Word for word, print all of the lines below.

== Supplied material ==

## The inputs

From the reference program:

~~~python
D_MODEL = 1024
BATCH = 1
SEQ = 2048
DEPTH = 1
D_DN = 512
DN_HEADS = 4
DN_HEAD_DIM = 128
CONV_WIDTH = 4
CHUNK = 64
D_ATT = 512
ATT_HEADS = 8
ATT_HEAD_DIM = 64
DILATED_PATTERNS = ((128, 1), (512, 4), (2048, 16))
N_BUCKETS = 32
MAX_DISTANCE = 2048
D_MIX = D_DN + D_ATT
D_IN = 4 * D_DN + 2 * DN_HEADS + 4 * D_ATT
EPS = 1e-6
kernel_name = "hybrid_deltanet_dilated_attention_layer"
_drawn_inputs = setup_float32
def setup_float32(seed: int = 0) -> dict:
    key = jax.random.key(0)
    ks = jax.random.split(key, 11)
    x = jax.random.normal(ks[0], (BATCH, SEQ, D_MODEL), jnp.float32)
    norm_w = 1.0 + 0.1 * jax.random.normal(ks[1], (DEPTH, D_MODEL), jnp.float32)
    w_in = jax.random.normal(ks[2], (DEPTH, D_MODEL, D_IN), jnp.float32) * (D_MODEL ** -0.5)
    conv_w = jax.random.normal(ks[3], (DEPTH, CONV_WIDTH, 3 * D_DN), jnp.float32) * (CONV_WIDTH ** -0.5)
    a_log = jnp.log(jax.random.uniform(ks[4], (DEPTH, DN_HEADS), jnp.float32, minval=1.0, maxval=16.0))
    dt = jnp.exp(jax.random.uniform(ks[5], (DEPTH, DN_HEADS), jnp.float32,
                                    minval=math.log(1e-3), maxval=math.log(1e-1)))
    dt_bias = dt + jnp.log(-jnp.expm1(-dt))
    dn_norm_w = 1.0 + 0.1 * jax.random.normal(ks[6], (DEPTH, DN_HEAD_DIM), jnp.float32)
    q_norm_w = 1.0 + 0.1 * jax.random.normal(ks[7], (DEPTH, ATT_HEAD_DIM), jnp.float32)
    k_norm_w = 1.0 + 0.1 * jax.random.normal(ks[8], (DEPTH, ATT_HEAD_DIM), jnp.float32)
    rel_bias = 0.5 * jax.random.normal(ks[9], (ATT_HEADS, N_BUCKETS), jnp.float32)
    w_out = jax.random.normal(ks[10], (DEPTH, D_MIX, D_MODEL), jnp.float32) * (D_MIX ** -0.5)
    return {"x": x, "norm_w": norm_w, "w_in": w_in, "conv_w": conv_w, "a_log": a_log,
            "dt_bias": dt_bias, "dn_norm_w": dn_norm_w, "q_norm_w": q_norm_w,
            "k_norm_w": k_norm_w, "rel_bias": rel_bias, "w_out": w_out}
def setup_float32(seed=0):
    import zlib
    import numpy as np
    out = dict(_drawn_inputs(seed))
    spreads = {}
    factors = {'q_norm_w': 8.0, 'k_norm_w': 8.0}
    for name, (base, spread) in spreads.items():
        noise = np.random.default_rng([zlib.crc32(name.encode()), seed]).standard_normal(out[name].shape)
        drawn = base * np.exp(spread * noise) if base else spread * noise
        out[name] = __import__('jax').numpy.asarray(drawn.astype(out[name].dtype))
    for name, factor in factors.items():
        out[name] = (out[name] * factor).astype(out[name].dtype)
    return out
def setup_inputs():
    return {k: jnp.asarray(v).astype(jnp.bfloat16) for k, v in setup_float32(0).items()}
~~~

===

→ Answer to the problem:
## The inputs

From the reference program:

~~~python
D_MODEL = 1024
BATCH = 1
SEQ = 2048
DEPTH = 1
D_DN = 512
DN_HEADS = 4
DN_HEAD_DIM = 128
CONV_WIDTH = 4
CHUNK = 64
D_ATT = 512
ATT_HEADS = 8
ATT_HEAD_DIM = 64
DILATED_PATTERNS = ((128, 1), (512, 4), (2048, 16))
N_BUCKETS = 32
MAX_DISTANCE = 2048
D_MIX = D_DN + D_ATT
D_IN = 4 * D_DN + 2 * DN_HEADS + 4 * D_ATT
EPS = 1e-6
kernel_name = "hybrid_deltanet_dilated_attention_layer"
_drawn_inputs = setup_float32
def setup_float32(seed: int = 0) -> dict:
    key = jax.random.key(0)
    ks = jax.random.split(key, 11)
    x = jax.random.normal(ks[0], (BATCH, SEQ, D_MODEL), jnp.float32)
    norm_w = 1.0 + 0.1 * jax.random.normal(ks[1], (DEPTH, D_MODEL), jnp.float32)
    w_in = jax.random.normal(ks[2], (DEPTH, D_MODEL, D_IN), jnp.float32) * (D_MODEL ** -0.5)
    conv_w = jax.random.normal(ks[3], (DEPTH, CONV_WIDTH, 3 * D_DN), jnp.float32) * (CONV_WIDTH ** -0.5)
    a_log = jnp.log(jax.random.uniform(ks[4], (DEPTH, DN_HEADS), jnp.float32, minval=1.0, maxval=16.0))
    dt = jnp.exp(jax.random.uniform(ks[5], (DEPTH, DN_HEADS), jnp.float32,
                                    minval=math.log(1e-3), maxval=math.log(1e-1)))
    dt_bias = dt + jnp.log(-jnp.expm1(-dt))
    dn_norm_w = 1.0 + 0.1 * jax.random.normal(ks[6], (DEPTH, DN_HEAD_DIM), jnp.float32)
    q_norm_w = 1.0 + 0.1 * jax.random.normal(ks[7], (DEPTH, ATT_HEAD_DIM), jnp.float32)
    k_norm_w = 1.0 + 0.1 * jax.random.normal(ks[8], (DEPTH, ATT_HEAD_DIM), jnp.float32)
    rel_bias = 0.5 * jax.random.normal(ks[9], (ATT_HEADS, N_BUCKETS), jnp.float32)
    w_out = jax.random.normal(ks[10], (DEPTH, D_MIX, D_MODEL), jnp.float32) * (D_MIX ** -0.5)
    return {"x": x, "norm_w": norm_w, "w_in": w_in, "conv_w": conv_w, "a_log": a_log,
            "dt_bias": dt_bias, "dn_norm_w": dn_norm_w, "q_norm_w": q_norm_w,
            "k_norm_w": k_norm_w, "rel_bias": rel_bias, "w_out": w_out}
def setup_float32(seed=0):
    import zlib
    import numpy as np
    out = dict(_drawn_inputs(seed))
    spreads = {}
    factors = {'q_norm_w': 8.0, 'k_norm_w': 8.0}
    for name, (base, spread) in spreads.items():
        noise = np.random.default_rng([zlib.crc32(name.encode()), seed]).standard_normal(out[name].shape)
        drawn = base * np.exp(spread * noise) if base else spread * noise
        out[name] = __import__('jax').numpy.asarray(drawn.astype(out[name].dtype))
    for name, factor in factors.items():
        out[name] = (out[name] * factor).astype(out[name].dtype)
    return out
def setup_inputs():
    return {k: jnp.asarray(v).astype(jnp.bfloat16) for k, v in setup_float32(0).items()}
~~~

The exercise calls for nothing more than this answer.